Please look for the string "random" below and report every line in which it occurs.

-*-*-

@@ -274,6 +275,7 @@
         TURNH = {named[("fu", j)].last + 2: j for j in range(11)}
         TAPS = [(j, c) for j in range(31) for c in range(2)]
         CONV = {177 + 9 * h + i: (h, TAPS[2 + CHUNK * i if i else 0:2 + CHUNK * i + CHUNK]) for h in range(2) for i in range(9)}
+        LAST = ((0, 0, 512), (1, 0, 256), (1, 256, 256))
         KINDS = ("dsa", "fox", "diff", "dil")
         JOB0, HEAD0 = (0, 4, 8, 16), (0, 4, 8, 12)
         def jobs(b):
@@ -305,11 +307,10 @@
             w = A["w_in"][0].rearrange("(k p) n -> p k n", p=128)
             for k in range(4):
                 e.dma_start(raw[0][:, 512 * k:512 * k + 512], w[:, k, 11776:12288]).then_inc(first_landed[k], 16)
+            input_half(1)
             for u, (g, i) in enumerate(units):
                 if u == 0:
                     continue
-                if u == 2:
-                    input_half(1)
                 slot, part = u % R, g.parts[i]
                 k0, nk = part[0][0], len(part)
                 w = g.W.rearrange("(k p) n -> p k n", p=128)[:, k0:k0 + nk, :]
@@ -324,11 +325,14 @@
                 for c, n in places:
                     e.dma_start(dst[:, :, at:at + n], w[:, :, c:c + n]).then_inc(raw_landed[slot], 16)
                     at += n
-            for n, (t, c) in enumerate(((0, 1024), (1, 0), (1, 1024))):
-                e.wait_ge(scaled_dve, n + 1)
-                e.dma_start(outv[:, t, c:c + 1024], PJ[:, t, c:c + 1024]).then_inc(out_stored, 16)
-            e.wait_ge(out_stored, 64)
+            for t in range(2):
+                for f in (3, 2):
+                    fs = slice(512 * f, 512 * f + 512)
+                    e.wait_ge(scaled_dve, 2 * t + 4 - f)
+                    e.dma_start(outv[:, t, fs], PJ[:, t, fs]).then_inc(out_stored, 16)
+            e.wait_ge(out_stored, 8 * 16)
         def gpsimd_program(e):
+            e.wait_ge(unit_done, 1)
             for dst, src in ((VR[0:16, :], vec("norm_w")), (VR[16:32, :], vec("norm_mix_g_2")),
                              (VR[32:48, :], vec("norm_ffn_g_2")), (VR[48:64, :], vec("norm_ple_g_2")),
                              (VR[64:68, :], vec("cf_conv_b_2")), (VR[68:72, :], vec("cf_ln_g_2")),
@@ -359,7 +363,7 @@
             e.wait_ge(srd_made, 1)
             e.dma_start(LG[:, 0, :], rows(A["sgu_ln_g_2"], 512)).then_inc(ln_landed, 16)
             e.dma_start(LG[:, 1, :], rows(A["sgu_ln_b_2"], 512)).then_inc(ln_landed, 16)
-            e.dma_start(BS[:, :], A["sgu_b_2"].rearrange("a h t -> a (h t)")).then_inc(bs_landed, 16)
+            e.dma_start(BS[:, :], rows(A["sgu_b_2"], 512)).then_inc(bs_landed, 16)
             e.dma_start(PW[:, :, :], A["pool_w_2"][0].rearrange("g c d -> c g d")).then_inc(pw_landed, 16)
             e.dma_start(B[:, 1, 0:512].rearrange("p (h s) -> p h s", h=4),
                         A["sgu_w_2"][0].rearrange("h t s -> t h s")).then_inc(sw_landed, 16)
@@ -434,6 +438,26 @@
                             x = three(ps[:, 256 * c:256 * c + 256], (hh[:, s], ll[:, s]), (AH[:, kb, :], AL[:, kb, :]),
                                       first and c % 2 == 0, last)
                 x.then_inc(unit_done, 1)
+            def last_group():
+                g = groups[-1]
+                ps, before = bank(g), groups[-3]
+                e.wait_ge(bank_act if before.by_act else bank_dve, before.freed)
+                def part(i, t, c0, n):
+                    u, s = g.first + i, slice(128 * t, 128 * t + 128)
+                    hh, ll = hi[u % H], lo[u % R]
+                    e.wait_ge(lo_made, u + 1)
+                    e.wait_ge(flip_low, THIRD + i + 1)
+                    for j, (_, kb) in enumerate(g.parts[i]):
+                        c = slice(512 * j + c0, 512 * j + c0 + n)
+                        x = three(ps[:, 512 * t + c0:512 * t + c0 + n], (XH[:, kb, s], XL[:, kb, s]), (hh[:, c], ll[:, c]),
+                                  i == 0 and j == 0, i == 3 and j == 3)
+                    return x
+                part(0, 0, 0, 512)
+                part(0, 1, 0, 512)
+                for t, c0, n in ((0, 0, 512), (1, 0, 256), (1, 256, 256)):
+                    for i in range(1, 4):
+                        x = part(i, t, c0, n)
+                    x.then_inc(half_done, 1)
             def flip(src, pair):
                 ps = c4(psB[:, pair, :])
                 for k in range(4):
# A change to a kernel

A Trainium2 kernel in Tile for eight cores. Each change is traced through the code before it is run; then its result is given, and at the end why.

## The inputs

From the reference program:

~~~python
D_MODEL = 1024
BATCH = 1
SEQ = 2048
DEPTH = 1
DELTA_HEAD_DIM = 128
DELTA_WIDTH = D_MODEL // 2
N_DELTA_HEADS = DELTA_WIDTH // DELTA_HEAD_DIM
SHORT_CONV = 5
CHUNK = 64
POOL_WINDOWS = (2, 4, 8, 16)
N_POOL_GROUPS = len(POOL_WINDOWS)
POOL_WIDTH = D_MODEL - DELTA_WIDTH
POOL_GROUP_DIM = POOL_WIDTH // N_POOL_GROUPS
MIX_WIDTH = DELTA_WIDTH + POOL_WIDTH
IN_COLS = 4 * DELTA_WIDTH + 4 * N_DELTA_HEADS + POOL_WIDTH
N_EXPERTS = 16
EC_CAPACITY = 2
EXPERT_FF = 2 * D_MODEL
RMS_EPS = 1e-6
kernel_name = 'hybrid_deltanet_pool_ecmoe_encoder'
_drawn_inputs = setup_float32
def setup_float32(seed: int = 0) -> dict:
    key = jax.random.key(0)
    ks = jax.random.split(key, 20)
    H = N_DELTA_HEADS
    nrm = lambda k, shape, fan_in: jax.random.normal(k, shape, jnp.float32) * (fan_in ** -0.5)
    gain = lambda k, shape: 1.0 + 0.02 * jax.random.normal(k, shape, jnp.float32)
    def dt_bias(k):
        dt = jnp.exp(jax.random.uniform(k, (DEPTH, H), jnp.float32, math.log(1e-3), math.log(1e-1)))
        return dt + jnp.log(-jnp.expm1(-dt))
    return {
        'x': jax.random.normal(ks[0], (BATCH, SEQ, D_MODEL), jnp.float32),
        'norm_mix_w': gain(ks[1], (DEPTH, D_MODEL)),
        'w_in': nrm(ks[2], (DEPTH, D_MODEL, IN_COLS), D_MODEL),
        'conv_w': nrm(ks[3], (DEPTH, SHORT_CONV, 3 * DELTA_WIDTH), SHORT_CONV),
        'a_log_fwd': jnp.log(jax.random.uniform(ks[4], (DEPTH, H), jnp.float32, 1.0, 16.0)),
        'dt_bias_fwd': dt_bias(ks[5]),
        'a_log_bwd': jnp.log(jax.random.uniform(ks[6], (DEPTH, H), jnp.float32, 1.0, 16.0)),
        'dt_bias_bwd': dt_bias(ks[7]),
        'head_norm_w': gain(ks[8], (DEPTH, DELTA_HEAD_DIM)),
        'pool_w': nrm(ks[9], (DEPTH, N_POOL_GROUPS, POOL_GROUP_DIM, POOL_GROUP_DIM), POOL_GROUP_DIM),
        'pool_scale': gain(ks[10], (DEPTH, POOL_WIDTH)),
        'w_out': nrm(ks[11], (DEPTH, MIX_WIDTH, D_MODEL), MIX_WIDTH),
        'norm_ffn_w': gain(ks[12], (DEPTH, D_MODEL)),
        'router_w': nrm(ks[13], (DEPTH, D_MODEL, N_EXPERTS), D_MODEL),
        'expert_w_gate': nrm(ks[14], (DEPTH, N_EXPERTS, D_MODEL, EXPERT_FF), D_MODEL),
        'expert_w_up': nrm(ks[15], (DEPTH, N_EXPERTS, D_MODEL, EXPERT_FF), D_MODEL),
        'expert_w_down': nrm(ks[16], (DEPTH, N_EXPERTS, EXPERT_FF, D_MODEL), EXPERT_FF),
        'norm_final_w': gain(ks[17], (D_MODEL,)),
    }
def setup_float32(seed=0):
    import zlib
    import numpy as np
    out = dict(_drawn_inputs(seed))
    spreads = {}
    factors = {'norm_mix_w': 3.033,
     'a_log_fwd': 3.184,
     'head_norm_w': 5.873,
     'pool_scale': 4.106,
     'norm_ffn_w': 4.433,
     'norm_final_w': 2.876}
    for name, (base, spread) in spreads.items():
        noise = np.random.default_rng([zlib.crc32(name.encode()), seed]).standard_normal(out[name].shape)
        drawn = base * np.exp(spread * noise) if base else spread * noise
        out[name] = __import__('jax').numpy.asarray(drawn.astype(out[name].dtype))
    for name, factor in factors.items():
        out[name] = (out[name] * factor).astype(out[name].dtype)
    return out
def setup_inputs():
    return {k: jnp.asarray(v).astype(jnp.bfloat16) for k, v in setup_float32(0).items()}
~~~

-*-*-

## Result
    key = jax.random.key(0)
    ks = jax.random.split(key, 20)
    nrm = lambda k, shape, fan_in: jax.random.normal(k, shape, jnp.float32) * (fan_in ** -0.5)
    gain = lambda k, shape: 1.0 + 0.02 * jax.random.normal(k, shape, jnp.float32)
        dt = jnp.exp(jax.random.uniform(k, (DEPTH, H), jnp.float32, math.log(1e-3), math.log(1e-1)))
        'x': jax.random.normal(ks[0], (BATCH, SEQ, D_MODEL), jnp.float32),
        'a_log_fwd': jnp.log(jax.random.uniform(ks[4], (DEPTH, H), jnp.float32, 1.0, 16.0)),
        'a_log_bwd': jnp.log(jax.random.uniform(ks[6], (DEPTH, H), jnp.float32, 1.0, 16.0)),
        noise = np.random.default_rng([zlib.crc32(name.encode()), seed]).standard_normal(out[name].shape)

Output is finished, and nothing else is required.